EXERCISE INSTRUCTIONS – In the material below, transcribe every line from the first through the line holding "How to read", exactly, and stop after that line.
↓↓↓
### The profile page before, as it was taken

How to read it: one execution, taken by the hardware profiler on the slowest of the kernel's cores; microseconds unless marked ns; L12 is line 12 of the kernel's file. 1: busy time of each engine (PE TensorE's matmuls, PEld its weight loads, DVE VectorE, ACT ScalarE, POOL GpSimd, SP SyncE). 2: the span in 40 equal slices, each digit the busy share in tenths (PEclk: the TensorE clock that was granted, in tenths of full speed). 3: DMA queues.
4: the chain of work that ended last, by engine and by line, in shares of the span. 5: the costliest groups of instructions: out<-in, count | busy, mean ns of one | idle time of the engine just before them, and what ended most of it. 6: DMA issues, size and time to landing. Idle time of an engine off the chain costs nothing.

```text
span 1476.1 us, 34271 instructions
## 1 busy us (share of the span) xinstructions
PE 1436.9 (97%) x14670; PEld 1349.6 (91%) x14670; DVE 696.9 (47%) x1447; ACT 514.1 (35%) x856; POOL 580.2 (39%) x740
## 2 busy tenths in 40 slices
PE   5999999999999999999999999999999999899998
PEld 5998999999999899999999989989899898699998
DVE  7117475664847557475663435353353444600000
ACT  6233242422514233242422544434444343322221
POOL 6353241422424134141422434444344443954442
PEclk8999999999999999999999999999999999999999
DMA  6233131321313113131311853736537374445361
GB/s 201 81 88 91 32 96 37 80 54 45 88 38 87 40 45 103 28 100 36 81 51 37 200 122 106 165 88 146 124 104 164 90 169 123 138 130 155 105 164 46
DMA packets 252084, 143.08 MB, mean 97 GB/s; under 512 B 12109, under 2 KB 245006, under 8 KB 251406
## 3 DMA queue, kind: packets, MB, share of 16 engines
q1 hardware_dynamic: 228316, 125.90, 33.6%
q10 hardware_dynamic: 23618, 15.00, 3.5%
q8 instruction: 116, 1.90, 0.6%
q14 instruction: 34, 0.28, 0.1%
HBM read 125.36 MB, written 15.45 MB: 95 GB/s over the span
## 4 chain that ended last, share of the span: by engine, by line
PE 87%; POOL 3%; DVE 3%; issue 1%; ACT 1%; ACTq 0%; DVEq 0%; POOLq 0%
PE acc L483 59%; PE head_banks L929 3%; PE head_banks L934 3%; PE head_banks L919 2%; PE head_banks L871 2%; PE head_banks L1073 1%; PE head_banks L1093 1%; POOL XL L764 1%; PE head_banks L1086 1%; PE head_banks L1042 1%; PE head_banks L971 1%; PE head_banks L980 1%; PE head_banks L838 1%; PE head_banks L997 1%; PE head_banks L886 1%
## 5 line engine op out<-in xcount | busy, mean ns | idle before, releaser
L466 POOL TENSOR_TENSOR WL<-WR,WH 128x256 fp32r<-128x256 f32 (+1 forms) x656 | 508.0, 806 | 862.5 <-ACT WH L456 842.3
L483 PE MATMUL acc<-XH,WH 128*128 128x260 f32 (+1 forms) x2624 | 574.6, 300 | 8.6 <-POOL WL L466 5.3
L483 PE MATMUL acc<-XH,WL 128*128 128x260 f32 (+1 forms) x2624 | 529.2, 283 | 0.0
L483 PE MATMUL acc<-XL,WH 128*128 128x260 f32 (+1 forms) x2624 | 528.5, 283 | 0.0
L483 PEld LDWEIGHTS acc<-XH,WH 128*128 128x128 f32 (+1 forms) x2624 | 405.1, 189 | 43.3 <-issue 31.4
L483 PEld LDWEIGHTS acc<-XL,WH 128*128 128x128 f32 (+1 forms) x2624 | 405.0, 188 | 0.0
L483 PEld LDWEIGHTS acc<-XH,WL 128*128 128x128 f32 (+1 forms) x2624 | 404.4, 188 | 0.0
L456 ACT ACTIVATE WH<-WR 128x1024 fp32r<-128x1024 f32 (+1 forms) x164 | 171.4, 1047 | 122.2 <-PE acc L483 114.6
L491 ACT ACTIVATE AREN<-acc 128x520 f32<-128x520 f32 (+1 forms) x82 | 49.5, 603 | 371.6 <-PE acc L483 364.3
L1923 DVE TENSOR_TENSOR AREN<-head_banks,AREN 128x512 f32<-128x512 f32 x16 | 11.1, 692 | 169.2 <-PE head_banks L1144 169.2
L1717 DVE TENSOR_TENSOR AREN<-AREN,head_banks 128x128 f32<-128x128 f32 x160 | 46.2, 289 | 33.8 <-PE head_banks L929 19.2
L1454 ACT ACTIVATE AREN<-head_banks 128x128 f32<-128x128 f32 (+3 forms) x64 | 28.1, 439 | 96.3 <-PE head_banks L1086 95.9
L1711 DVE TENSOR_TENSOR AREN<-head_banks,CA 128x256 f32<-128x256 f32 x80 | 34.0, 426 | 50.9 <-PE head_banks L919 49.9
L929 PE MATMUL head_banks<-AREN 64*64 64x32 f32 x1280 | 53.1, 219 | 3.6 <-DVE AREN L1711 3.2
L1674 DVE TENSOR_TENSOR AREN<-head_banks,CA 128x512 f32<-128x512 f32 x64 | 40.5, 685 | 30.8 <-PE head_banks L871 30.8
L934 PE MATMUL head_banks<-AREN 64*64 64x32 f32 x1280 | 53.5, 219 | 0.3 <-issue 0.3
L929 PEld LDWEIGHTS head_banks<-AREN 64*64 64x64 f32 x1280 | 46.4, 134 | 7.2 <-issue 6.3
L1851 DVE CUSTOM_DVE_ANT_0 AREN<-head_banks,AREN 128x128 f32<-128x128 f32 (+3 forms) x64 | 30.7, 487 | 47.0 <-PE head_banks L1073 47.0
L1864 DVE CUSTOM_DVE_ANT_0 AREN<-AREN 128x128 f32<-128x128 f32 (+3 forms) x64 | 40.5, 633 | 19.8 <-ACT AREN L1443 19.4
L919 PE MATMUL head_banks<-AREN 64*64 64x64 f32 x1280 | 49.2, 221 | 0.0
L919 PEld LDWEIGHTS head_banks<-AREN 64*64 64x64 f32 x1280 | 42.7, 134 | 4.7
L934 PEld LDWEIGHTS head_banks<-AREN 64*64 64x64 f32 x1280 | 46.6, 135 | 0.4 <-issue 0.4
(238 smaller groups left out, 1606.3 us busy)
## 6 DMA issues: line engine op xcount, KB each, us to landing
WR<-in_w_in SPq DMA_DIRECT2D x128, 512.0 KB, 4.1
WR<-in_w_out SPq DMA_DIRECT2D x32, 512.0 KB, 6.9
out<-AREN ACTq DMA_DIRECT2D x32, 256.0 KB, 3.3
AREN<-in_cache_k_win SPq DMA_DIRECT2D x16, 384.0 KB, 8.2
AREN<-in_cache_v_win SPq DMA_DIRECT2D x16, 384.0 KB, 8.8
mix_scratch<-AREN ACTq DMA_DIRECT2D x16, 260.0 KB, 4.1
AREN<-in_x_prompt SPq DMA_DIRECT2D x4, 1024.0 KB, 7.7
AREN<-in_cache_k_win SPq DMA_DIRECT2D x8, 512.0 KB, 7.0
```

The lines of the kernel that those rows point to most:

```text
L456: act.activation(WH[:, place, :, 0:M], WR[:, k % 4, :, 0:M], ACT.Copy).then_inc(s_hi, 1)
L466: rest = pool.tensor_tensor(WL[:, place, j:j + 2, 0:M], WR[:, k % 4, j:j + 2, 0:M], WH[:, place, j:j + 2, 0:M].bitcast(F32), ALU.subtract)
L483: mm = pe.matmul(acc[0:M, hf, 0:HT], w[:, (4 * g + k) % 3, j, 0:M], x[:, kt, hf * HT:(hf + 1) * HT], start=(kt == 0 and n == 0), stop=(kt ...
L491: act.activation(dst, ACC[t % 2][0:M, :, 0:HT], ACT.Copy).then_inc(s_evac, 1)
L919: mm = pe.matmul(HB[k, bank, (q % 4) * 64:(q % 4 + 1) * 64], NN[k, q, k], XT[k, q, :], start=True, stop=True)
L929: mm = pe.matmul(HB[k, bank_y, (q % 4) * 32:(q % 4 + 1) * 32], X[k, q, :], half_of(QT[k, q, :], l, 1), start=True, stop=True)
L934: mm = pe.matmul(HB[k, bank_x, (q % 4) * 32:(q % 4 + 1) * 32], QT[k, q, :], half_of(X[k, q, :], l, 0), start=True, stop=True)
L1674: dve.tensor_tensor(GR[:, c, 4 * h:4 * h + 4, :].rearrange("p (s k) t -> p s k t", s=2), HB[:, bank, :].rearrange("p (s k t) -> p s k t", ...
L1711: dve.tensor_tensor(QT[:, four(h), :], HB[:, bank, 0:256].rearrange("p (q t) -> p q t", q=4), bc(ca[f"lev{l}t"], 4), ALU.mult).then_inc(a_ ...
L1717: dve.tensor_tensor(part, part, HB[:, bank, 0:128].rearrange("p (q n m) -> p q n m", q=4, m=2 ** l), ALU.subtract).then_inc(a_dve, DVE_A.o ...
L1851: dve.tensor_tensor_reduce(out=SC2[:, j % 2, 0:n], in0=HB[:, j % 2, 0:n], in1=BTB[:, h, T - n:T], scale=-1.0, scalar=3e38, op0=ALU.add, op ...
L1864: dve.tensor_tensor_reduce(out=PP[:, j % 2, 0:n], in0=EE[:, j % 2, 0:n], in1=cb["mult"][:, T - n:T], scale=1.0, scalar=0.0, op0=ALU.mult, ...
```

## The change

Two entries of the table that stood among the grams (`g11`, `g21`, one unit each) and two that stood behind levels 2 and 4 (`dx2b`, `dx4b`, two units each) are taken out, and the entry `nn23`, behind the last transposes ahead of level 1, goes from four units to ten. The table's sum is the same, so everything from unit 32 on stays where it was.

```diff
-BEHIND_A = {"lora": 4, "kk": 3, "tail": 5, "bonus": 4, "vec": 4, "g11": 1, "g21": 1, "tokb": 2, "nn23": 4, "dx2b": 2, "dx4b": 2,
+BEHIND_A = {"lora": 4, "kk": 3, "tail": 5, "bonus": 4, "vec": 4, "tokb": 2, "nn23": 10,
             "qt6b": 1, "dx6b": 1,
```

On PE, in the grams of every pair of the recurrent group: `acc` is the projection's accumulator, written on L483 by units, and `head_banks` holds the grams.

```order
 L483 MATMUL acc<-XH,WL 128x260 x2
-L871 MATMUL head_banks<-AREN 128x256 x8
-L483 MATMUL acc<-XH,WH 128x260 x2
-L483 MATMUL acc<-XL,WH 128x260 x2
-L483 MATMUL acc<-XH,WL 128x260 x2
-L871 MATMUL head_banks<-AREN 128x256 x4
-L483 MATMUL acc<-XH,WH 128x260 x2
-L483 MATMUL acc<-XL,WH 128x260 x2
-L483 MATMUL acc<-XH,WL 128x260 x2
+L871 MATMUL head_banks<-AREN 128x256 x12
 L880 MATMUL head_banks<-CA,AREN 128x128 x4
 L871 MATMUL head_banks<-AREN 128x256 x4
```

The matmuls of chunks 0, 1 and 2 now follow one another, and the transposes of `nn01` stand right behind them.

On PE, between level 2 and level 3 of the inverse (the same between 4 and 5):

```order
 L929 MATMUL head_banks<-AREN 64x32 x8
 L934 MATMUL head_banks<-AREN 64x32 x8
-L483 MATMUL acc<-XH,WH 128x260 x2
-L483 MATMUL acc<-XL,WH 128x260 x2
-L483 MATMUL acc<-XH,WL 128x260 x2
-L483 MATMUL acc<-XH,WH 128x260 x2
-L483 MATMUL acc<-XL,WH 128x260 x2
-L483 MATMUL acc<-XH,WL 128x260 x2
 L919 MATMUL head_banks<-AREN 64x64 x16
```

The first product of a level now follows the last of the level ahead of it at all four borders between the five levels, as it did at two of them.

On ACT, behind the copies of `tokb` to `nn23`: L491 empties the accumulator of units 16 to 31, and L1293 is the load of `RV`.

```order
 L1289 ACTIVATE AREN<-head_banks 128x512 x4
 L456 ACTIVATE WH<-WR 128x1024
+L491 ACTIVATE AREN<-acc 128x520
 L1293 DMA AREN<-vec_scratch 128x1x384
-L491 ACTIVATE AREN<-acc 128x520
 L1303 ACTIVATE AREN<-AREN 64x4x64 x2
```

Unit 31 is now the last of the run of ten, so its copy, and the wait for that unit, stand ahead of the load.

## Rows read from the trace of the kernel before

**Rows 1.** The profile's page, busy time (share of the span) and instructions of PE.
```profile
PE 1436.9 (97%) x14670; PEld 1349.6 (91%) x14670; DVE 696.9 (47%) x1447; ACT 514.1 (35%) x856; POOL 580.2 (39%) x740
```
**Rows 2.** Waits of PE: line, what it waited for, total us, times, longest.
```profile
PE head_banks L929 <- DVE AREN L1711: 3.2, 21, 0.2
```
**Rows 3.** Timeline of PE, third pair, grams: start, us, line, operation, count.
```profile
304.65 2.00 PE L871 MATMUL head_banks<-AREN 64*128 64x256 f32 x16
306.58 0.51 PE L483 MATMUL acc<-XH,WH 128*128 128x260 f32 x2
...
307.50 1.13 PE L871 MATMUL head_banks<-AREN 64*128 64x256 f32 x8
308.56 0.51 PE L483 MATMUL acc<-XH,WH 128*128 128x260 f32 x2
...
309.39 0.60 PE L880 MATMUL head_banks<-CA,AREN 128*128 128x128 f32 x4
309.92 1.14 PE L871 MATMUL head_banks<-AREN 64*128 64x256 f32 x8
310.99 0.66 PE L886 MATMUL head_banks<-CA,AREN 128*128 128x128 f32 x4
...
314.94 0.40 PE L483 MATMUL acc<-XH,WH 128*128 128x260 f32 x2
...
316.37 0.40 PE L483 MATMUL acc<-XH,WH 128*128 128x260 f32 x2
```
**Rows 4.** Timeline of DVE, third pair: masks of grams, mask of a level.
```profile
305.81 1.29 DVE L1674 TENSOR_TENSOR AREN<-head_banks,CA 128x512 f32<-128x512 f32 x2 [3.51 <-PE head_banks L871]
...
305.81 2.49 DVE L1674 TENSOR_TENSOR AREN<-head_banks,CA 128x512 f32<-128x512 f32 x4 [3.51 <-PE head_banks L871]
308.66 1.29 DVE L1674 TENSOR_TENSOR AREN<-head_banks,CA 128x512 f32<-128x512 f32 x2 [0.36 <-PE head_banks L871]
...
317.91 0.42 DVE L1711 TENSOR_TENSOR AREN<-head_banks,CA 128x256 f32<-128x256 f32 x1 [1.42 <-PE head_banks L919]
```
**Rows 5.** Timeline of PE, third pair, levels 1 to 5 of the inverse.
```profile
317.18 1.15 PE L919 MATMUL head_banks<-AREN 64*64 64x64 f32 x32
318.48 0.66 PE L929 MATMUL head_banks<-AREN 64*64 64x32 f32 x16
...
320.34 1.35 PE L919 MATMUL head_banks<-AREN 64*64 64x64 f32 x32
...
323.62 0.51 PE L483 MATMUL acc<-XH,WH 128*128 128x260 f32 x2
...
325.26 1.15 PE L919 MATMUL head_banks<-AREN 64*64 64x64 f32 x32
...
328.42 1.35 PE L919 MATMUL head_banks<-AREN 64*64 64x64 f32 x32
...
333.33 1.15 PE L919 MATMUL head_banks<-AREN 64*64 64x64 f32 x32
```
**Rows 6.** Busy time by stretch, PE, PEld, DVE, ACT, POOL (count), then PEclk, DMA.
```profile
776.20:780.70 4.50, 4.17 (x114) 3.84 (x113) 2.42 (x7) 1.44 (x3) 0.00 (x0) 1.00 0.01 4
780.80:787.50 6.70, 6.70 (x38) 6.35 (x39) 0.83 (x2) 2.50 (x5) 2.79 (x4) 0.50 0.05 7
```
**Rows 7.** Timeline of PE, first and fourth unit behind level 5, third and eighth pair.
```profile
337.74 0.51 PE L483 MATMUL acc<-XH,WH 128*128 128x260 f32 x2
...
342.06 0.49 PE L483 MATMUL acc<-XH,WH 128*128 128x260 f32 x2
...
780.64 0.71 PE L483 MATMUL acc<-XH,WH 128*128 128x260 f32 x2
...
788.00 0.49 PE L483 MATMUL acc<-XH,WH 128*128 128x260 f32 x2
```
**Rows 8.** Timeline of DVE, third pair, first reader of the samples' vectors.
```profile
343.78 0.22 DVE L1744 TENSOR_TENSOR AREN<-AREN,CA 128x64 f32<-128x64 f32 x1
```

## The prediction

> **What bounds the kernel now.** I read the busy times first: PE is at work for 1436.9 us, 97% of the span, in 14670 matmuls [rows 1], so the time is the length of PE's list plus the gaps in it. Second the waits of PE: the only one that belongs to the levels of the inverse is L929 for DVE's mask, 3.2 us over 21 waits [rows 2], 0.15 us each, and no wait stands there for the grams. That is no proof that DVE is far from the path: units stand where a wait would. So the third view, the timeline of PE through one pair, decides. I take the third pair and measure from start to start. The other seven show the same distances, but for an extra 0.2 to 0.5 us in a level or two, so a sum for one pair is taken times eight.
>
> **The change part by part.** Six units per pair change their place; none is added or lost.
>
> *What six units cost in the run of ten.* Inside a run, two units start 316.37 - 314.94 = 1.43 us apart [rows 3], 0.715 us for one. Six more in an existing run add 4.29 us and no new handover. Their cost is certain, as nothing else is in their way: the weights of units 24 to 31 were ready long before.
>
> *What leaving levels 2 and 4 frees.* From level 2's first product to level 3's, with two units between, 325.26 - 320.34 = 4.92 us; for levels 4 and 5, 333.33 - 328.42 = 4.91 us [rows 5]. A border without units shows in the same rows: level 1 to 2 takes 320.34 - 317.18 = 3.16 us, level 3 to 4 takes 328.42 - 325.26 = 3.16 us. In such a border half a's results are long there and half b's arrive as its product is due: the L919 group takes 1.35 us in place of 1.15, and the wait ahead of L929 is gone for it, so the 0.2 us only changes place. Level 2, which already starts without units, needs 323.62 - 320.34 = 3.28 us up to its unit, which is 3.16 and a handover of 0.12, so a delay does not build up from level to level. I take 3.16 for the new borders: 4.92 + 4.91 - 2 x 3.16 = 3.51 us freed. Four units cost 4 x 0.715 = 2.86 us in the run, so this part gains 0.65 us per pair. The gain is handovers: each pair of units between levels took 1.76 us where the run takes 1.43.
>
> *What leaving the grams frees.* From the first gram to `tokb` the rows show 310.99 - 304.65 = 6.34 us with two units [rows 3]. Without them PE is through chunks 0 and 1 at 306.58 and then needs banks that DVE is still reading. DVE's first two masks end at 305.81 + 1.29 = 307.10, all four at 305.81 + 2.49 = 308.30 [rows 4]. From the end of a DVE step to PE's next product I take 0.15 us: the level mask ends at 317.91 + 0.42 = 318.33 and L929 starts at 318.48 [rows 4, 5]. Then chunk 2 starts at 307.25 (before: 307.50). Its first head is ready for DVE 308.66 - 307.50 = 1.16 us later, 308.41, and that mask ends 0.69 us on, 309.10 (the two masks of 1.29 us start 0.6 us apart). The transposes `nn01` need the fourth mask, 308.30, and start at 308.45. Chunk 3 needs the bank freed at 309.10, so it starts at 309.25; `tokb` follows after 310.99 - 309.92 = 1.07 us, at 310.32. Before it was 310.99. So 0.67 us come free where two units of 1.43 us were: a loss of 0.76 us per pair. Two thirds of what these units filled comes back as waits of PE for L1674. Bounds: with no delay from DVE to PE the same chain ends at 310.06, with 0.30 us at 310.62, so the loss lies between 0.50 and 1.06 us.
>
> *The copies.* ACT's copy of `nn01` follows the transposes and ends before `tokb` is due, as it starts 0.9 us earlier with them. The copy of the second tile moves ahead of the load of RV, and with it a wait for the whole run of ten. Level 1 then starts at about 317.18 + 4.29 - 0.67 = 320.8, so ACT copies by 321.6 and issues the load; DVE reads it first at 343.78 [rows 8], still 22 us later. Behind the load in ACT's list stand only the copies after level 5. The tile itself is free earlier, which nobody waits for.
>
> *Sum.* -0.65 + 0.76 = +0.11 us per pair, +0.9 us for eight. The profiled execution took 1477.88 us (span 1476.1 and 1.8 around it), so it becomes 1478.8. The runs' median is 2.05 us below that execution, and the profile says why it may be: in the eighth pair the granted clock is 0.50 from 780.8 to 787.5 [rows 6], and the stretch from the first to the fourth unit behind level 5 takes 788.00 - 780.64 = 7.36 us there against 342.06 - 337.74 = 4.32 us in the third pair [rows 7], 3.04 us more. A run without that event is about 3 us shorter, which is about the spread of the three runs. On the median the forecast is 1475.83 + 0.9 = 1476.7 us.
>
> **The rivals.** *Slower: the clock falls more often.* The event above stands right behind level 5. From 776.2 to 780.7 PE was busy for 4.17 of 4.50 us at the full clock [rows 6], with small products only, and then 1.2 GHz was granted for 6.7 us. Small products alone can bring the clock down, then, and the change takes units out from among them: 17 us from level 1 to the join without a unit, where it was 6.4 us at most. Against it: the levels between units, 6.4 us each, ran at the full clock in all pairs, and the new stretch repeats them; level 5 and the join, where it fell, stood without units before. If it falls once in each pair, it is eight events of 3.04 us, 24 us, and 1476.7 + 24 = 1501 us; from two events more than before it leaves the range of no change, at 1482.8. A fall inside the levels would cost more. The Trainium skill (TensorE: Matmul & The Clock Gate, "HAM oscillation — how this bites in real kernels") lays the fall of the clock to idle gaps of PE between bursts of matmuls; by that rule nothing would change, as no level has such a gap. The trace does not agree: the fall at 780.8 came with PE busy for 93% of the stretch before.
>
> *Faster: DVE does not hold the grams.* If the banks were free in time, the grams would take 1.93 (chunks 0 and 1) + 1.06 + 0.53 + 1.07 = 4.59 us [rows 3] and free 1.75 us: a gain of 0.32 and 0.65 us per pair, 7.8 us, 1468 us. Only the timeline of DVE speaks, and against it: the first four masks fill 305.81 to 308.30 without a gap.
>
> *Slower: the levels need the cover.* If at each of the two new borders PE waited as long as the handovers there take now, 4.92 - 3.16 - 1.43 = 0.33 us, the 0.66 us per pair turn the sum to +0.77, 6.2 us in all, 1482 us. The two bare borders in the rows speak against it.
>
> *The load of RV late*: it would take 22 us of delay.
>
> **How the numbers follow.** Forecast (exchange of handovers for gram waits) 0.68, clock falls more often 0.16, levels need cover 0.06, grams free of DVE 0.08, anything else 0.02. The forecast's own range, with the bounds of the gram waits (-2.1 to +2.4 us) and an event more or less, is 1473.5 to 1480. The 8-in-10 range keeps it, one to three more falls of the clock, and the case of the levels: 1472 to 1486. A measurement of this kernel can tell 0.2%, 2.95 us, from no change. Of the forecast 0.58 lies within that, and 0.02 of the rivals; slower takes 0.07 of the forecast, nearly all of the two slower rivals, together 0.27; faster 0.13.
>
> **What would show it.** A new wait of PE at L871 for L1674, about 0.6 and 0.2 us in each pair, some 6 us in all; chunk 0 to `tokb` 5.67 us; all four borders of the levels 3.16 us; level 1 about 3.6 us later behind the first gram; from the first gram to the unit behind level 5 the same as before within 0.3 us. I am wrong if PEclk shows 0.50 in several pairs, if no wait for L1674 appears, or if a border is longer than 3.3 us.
↑↑↑
ANSWER FOR THIS EXERCISE –
### The profile page before, as it was taken

How to read it: one execution, taken by the hardware profiler on the slowest of the kernel's cores; microseconds unless marked ns; L12 is line 12 of the kernel's file. 1: busy time of each engine (PE TensorE's matmuls, PEld its weight loads, DVE VectorE, ACT ScalarE, POOL GpSimd, SP SyncE). 2: the span in 40 equal slices, each digit the busy share in tenths (PEclk: the TensorE clock that was granted, in tenths of full speed). 3: DMA queues.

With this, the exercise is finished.